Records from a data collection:
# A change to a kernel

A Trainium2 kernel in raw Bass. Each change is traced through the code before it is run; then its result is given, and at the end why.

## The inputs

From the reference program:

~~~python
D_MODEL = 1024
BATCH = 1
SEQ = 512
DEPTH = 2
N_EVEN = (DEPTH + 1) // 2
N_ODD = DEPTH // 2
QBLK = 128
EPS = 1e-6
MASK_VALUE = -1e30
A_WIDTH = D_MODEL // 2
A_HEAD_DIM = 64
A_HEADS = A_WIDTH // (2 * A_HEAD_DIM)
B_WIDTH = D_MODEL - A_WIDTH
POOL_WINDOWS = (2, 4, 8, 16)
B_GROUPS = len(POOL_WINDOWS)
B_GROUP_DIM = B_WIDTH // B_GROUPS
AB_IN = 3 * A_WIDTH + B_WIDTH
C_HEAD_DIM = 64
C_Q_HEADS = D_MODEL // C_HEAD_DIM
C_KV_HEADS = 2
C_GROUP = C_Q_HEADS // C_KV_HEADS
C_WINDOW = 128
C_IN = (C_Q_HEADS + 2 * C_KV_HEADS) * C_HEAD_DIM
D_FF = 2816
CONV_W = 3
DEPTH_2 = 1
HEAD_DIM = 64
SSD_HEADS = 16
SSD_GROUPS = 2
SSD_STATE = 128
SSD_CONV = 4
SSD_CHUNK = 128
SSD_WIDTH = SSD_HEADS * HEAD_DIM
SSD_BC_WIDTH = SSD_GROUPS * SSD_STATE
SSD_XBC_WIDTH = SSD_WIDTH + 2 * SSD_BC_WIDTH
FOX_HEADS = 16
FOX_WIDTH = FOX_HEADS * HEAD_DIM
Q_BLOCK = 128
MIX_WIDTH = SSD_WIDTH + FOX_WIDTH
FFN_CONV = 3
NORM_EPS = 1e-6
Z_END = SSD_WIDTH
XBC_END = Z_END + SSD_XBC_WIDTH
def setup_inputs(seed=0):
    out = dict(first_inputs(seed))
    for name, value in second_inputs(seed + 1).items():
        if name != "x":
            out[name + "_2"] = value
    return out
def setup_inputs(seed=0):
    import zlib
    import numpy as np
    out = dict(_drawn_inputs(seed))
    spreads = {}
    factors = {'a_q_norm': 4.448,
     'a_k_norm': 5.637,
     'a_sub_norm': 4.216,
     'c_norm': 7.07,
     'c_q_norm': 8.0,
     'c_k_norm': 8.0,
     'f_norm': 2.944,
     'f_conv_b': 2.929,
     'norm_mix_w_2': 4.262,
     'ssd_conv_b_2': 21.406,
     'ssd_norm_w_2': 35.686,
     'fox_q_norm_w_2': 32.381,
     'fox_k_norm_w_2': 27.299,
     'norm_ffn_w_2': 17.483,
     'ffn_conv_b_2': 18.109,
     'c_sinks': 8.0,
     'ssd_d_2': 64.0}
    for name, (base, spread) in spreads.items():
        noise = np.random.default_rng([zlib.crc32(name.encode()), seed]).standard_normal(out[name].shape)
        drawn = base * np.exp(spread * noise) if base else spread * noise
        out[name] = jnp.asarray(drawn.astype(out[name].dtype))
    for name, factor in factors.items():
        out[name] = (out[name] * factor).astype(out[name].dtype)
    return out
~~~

### Aim of the task
Print the records above verbatim from their first line to the line containing "for name, factor", both included, and stop there.

### Output
# A change to a kernel

A Trainium2 kernel in raw Bass. Each change is traced through the code before it is run; then its result is given, and at the end why.

## The inputs

From the reference program:

~~~python
D_MODEL = 1024
BATCH = 1
SEQ = 512
DEPTH = 2
N_EVEN = (DEPTH + 1) // 2
N_ODD = DEPTH // 2
QBLK = 128
EPS = 1e-6
MASK_VALUE = -1e30
A_WIDTH = D_MODEL // 2
A_HEAD_DIM = 64
A_HEADS = A_WIDTH // (2 * A_HEAD_DIM)
B_WIDTH = D_MODEL - A_WIDTH
POOL_WINDOWS = (2, 4, 8, 16)
B_GROUPS = len(POOL_WINDOWS)
B_GROUP_DIM = B_WIDTH // B_GROUPS
AB_IN = 3 * A_WIDTH + B_WIDTH
C_HEAD_DIM = 64
C_Q_HEADS = D_MODEL // C_HEAD_DIM
C_KV_HEADS = 2
C_GROUP = C_Q_HEADS // C_KV_HEADS
C_WINDOW = 128
C_IN = (C_Q_HEADS + 2 * C_KV_HEADS) * C_HEAD_DIM
D_FF = 2816
CONV_W = 3
DEPTH_2 = 1
HEAD_DIM = 64
SSD_HEADS = 16
SSD_GROUPS = 2
SSD_STATE = 128
SSD_CONV = 4
SSD_CHUNK = 128
SSD_WIDTH = SSD_HEADS * HEAD_DIM
SSD_BC_WIDTH = SSD_GROUPS * SSD_STATE
SSD_XBC_WIDTH = SSD_WIDTH + 2 * SSD_BC_WIDTH
FOX_HEADS = 16
FOX_WIDTH = FOX_HEADS * HEAD_DIM
Q_BLOCK = 128
MIX_WIDTH = SSD_WIDTH + FOX_WIDTH
FFN_CONV = 3
NORM_EPS = 1e-6
Z_END = SSD_WIDTH
XBC_END = Z_END + SSD_XBC_WIDTH
def setup_inputs(seed=0):
    out = dict(first_inputs(seed))
    for name, value in second_inputs(seed + 1).items():
        if name != "x":
            out[name + "_2"] = value
    return out
def setup_inputs(seed=0):
    import zlib
    import numpy as np
    out = dict(_drawn_inputs(seed))
    spreads = {}
    factors = {'a_q_norm': 4.448,
     'a_k_norm': 5.637,
     'a_sub_norm': 4.216,
     'c_norm': 7.07,
     'c_q_norm': 8.0,
     'c_k_norm': 8.0,
     'f_norm': 2.944,
     'f_conv_b': 2.929,
     'norm_mix_w_2': 4.262,
     'ssd_conv_b_2': 21.406,
     'ssd_norm_w_2': 35.686,
     'fox_q_norm_w_2': 32.381,
     'fox_k_norm_w_2': 27.299,
     'norm_ffn_w_2': 17.483,
     'ffn_conv_b_2': 18.109,
     'c_sinks': 8.0,
     'ssd_d_2': 64.0}
    for name, (base, spread) in spreads.items():
        noise = np.random.default_rng([zlib.crc32(name.encode()), seed]).standard_normal(out[name].shape)
        drawn = base * np.exp(spread * noise) if base else spread * noise
        out[name] = jnp.asarray(drawn.astype(out[name].dtype))
    for name, factor in factors.items():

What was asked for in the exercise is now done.